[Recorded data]
========================================
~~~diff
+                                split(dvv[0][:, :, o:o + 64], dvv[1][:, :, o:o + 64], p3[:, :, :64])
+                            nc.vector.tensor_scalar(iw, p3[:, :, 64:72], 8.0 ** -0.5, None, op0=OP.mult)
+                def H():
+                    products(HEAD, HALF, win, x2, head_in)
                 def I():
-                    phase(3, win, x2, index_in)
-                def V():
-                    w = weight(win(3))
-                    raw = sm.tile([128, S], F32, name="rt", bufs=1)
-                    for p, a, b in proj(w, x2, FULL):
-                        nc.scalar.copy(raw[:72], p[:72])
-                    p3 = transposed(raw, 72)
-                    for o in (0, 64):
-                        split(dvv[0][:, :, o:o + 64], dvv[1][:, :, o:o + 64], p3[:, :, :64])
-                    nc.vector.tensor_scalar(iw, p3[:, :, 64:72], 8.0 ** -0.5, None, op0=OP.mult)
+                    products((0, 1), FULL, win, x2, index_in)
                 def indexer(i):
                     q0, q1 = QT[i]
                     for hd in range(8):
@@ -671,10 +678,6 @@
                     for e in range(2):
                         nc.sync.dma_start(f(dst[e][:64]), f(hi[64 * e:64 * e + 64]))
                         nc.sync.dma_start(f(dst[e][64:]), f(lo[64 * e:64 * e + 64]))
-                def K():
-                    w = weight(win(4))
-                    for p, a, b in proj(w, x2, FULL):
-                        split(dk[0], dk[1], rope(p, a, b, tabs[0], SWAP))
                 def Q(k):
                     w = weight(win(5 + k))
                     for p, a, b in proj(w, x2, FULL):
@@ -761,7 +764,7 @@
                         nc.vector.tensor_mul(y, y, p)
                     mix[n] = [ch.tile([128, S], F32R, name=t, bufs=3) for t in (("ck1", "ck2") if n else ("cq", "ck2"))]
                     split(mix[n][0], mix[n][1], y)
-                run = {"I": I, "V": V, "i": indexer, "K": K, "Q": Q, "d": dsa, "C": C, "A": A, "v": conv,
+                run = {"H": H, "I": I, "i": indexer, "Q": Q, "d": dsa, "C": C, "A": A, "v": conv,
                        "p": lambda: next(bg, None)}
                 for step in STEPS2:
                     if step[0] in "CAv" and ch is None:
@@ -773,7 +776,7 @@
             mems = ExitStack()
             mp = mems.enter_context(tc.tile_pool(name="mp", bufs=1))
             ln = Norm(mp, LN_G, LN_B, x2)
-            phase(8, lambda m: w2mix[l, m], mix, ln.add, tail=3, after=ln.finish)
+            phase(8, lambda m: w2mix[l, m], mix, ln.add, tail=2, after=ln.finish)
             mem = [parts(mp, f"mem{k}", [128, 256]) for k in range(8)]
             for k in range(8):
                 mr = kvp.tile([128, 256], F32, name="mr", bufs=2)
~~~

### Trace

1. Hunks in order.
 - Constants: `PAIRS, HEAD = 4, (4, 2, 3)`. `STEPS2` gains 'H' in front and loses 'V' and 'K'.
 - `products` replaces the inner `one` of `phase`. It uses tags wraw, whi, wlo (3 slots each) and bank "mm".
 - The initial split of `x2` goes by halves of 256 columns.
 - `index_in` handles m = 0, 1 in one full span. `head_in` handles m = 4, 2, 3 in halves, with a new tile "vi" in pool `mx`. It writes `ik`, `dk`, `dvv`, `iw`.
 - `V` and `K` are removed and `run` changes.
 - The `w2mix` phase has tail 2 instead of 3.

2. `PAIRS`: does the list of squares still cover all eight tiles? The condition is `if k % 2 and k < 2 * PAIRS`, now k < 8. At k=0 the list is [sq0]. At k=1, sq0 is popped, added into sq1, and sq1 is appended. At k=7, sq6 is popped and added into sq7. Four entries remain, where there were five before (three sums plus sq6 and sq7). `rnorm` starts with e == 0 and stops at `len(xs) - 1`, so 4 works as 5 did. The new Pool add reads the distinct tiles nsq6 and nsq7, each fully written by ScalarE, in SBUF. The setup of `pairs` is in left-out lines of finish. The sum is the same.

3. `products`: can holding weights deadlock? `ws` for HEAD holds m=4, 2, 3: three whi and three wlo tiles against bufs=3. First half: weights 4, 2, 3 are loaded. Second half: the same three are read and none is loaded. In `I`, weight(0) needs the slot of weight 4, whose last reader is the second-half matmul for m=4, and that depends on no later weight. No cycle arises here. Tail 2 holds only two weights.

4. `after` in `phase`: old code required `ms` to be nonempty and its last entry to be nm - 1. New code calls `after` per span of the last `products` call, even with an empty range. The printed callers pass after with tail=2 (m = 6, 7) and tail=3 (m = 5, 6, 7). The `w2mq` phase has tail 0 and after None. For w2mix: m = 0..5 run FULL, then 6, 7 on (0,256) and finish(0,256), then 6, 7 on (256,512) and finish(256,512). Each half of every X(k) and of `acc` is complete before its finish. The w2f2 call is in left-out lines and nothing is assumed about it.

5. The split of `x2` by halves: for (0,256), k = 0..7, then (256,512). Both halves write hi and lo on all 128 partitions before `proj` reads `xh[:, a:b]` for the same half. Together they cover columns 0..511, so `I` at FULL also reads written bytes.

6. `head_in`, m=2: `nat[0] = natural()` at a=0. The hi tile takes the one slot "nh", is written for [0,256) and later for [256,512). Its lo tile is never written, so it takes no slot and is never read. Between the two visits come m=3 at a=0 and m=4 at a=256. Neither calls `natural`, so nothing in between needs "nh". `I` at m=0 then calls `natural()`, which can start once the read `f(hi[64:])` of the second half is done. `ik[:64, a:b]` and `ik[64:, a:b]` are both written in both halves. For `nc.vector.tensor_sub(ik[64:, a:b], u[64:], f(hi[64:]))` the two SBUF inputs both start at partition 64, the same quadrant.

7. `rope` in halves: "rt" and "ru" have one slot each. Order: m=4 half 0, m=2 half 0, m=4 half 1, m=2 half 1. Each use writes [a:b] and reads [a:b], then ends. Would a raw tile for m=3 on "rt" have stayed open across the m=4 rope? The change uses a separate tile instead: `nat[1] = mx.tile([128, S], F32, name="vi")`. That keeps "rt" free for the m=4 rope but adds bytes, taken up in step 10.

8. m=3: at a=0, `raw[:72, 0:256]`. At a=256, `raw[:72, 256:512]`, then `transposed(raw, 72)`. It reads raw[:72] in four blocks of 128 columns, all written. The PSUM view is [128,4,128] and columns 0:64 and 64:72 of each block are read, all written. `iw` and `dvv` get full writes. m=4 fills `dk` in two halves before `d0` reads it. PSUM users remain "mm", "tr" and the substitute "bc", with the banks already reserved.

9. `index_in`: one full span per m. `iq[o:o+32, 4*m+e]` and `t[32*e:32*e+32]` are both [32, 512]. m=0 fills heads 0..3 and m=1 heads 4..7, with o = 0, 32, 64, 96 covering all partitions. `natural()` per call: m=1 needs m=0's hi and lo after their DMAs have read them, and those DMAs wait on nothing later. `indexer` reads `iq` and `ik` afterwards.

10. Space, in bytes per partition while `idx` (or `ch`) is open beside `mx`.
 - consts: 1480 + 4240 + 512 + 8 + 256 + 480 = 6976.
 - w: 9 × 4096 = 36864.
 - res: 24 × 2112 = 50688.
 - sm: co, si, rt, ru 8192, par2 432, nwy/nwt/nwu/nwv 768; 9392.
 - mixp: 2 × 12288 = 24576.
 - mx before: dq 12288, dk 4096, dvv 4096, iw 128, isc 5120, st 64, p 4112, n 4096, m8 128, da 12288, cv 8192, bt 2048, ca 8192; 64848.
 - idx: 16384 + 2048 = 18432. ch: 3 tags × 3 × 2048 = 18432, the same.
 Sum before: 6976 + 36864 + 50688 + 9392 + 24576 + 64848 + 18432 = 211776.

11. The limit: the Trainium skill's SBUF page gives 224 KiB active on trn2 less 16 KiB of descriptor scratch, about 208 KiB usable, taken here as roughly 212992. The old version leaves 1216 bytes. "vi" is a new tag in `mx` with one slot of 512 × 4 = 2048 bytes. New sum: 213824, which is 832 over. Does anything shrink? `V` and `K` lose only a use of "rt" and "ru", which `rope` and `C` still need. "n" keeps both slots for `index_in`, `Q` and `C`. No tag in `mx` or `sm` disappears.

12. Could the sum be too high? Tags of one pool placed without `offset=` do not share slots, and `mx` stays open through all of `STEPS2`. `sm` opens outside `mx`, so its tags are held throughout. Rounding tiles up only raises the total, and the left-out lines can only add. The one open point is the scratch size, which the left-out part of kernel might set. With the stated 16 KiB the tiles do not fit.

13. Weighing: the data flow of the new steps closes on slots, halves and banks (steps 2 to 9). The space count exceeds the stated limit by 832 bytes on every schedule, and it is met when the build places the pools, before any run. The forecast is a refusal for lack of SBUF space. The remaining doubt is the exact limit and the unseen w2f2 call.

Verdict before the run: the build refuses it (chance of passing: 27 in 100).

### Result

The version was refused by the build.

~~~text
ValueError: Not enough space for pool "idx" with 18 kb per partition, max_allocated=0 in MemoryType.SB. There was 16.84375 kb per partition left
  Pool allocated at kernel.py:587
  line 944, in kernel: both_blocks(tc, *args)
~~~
========================================
How many lines in the records contain the word "left"? Reply with that number only.

4